Exercise description —
List every line below containing "shape".

:: Record set ::

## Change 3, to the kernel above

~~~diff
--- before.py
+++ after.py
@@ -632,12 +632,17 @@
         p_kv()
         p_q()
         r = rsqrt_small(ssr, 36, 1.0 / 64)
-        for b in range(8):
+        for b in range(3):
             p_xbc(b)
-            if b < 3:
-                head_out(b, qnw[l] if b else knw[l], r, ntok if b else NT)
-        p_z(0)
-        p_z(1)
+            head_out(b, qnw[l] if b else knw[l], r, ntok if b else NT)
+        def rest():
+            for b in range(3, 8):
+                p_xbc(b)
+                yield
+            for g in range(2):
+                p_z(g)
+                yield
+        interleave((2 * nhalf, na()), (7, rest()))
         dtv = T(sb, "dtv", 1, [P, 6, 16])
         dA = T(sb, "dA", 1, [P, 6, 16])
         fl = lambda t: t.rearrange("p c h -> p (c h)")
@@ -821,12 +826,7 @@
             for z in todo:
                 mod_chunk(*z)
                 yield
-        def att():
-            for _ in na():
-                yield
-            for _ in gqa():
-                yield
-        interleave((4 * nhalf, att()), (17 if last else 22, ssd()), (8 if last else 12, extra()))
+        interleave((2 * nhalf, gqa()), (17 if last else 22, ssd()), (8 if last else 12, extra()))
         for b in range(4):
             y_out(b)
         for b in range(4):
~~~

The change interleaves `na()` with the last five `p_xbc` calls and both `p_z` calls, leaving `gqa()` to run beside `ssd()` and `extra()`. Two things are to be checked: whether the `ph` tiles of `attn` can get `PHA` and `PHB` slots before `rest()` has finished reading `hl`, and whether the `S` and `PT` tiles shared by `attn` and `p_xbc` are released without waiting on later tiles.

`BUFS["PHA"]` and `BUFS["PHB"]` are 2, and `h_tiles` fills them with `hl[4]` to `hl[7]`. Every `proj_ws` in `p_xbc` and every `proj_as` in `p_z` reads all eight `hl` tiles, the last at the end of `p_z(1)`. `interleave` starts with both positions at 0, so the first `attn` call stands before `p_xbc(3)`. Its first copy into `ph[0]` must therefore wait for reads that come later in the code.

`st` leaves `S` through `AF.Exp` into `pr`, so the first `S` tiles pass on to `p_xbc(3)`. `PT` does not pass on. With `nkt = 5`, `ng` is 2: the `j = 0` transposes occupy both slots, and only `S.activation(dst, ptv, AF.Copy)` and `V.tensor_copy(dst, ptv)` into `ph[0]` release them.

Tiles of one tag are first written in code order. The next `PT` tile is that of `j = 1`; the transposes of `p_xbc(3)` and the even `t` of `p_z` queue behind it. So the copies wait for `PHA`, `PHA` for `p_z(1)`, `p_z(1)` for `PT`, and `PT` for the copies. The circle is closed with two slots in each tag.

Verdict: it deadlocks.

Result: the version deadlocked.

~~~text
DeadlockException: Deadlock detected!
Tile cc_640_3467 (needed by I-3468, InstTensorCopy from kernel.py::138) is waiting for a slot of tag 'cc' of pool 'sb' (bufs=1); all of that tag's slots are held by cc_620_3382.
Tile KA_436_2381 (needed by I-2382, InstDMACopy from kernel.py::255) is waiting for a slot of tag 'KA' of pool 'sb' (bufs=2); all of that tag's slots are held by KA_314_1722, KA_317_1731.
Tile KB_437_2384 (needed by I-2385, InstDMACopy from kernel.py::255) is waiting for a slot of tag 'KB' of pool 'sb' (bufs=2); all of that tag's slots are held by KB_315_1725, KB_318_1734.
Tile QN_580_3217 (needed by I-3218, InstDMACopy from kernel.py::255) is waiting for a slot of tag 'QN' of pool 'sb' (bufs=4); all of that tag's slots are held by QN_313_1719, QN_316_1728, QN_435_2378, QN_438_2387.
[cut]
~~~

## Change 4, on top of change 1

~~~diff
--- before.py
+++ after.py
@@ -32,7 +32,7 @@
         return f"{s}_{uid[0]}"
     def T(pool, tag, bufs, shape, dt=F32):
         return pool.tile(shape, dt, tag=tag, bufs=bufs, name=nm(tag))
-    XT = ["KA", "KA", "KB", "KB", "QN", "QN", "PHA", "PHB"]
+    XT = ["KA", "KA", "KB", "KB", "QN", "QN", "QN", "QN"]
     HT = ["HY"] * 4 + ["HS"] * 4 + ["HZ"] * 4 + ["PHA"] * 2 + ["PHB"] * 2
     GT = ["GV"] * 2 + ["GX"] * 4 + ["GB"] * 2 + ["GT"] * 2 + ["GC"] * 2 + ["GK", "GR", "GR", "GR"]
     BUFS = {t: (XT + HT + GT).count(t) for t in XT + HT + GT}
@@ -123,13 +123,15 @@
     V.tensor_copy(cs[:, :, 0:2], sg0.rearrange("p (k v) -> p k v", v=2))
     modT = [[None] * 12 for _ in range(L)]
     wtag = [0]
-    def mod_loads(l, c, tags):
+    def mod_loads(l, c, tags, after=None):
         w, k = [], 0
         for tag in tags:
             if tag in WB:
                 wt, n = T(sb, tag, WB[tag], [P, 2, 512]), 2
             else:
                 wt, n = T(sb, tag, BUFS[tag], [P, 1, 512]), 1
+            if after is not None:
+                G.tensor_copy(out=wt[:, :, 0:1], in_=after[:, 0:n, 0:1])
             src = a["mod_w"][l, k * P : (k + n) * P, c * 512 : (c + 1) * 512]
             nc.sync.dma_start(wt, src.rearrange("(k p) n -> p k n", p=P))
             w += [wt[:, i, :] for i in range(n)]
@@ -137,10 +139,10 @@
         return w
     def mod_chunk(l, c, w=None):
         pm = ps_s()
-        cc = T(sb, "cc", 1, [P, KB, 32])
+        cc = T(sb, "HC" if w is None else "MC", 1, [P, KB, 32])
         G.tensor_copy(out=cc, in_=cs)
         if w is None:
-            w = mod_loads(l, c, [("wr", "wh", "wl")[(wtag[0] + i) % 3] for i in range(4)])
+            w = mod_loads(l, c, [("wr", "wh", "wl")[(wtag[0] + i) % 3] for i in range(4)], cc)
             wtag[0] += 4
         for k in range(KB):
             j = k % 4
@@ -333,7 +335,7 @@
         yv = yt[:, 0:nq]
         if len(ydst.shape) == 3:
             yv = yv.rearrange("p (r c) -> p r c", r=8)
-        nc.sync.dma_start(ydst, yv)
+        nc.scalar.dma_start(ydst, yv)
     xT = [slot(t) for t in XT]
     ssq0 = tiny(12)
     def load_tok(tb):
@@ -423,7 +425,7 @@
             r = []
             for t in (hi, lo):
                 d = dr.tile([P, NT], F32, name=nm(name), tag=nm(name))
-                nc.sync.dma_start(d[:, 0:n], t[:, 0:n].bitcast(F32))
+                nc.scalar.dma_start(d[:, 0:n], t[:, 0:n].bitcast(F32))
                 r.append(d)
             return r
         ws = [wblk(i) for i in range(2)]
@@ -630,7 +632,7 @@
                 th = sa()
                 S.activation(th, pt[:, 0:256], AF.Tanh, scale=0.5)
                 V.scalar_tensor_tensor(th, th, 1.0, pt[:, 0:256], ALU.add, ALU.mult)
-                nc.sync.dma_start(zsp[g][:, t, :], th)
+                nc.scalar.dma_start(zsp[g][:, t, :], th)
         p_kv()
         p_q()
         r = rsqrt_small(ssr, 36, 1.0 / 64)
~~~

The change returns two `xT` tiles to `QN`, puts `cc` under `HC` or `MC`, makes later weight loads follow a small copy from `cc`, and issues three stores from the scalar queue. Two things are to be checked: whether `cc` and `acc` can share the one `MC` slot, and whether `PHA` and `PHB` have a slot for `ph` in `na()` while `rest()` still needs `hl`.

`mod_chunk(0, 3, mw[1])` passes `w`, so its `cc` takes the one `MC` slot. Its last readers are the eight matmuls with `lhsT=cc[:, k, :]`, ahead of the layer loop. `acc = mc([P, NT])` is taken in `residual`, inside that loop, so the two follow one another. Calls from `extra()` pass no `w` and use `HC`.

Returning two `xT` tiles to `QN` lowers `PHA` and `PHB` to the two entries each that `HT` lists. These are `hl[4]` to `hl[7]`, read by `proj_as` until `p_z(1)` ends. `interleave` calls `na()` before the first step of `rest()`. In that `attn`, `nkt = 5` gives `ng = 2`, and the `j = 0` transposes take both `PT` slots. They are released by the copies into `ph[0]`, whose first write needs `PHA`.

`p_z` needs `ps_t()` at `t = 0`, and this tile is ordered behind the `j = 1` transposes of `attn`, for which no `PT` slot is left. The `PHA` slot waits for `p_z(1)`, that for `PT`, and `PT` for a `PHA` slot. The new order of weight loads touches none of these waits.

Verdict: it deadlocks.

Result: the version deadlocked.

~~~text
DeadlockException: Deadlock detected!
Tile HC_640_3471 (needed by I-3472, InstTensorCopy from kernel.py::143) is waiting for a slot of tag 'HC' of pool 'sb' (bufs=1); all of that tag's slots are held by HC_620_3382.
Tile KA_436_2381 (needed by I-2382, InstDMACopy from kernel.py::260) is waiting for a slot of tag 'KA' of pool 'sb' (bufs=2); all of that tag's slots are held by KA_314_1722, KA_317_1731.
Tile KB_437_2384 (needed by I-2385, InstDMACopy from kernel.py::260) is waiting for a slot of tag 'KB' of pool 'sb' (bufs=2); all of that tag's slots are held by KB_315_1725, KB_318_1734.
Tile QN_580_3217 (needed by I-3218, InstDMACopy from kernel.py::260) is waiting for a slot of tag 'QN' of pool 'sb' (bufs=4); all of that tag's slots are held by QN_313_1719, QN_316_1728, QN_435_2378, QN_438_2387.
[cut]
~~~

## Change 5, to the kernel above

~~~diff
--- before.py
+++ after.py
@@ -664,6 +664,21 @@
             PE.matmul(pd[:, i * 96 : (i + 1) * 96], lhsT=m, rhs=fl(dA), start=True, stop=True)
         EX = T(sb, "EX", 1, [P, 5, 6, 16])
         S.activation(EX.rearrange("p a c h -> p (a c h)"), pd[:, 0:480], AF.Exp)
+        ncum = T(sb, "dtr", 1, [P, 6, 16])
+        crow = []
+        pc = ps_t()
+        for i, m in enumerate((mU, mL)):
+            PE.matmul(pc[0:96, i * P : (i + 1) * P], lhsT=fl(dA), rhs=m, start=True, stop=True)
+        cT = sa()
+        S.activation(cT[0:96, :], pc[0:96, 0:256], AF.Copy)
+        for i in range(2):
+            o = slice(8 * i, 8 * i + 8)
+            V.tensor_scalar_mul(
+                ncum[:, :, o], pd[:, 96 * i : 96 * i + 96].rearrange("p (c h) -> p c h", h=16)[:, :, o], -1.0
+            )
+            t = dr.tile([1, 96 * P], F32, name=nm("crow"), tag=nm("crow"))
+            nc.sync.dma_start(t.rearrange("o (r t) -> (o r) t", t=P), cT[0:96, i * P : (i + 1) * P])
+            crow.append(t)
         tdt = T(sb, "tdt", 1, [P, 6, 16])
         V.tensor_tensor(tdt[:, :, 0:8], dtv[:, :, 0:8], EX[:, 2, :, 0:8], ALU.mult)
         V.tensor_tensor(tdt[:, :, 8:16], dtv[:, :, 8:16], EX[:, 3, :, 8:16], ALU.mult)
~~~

:::

Reply to the exercise —
     def T(pool, tag, bufs, shape, dt=F32):
         return pool.tile(shape, dt, tag=tag, bufs=bufs, name=nm(tag))
         if len(ydst.shape) == 3:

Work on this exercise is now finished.